§ Work instructions
Find "run(N_RUN - 1)" in the data below; transcribe the line it appears on and each line after it, exactly, to the end, and nothing else.

§ Data under study
————

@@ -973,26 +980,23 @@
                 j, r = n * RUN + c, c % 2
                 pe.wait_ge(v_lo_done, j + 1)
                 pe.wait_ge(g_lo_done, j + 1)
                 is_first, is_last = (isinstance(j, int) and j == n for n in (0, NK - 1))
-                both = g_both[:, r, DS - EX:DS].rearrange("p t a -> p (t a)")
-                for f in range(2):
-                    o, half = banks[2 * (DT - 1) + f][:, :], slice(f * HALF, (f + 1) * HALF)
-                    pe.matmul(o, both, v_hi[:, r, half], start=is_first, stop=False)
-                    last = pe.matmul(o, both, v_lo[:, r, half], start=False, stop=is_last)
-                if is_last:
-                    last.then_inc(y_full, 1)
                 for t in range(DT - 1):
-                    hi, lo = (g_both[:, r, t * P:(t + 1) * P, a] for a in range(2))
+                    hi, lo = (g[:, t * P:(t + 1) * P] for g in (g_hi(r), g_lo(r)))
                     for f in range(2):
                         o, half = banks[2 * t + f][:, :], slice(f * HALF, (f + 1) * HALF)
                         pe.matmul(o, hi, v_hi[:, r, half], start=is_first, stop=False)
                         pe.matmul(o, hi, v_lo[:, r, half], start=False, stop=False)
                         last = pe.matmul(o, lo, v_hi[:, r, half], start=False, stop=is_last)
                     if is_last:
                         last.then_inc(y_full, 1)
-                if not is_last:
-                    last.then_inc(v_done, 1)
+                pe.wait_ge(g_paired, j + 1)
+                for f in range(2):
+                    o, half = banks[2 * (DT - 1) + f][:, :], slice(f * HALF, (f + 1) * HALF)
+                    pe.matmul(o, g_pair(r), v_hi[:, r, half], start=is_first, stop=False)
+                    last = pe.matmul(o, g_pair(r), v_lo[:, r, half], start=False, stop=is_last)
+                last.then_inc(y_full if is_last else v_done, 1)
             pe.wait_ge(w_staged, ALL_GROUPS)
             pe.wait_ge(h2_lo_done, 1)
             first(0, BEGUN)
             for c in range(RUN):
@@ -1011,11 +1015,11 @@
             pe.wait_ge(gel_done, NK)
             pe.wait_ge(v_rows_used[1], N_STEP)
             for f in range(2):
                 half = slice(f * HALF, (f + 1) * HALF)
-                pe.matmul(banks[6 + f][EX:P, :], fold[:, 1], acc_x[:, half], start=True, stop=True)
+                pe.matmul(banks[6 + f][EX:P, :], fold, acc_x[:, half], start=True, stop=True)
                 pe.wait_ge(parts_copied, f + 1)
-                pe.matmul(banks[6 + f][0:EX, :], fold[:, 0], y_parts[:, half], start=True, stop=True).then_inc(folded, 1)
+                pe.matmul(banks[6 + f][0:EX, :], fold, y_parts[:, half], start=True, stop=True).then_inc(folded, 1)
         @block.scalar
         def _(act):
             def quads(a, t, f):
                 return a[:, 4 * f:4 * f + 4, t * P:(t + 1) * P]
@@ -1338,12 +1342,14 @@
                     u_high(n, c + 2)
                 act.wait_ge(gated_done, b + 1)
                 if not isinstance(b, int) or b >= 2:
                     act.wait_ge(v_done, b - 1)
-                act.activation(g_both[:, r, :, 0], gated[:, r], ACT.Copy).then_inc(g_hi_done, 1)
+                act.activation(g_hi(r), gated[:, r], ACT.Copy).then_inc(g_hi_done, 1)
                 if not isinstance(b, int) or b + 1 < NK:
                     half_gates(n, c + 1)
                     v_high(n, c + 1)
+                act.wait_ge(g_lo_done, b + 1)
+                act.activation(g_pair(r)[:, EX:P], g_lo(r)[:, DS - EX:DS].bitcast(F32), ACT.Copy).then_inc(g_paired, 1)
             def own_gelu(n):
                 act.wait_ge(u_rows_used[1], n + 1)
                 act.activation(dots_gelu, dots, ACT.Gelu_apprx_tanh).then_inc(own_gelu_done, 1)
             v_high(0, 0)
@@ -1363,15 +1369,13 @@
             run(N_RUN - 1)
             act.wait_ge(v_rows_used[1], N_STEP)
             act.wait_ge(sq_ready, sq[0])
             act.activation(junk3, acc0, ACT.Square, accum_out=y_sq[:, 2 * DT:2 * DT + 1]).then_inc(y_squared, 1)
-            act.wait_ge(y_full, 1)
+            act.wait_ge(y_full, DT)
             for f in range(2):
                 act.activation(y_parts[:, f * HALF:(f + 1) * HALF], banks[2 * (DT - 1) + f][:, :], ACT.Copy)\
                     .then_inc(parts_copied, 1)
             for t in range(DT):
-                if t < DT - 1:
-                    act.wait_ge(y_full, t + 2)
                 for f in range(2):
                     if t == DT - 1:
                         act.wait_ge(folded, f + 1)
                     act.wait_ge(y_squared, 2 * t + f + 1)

————

§ Response for this exercise
             run(N_RUN - 1)
             act.wait_ge(v_rows_used[1], N_STEP)
             act.wait_ge(sq_ready, sq[0])
             act.activation(junk3, acc0, ACT.Square, accum_out=y_sq[:, 2 * DT:2 * DT + 1]).then_inc(y_squared, 1)
-            act.wait_ge(y_full, 1)
+            act.wait_ge(y_full, DT)
             for f in range(2):
                 act.activation(y_parts[:, f * HALF:(f + 1) * HALF], banks[2 * (DT - 1) + f][:, :], ACT.Copy)\
                     .then_inc(parts_copied, 1)
             for t in range(DT):
-                if t < DT - 1:
-                    act.wait_ge(y_full, t + 2)
                 for f in range(2):
                     if t == DT - 1:
                         act.wait_ge(folded, f + 1)
                     act.wait_ge(y_squared, 2 * t + f + 1)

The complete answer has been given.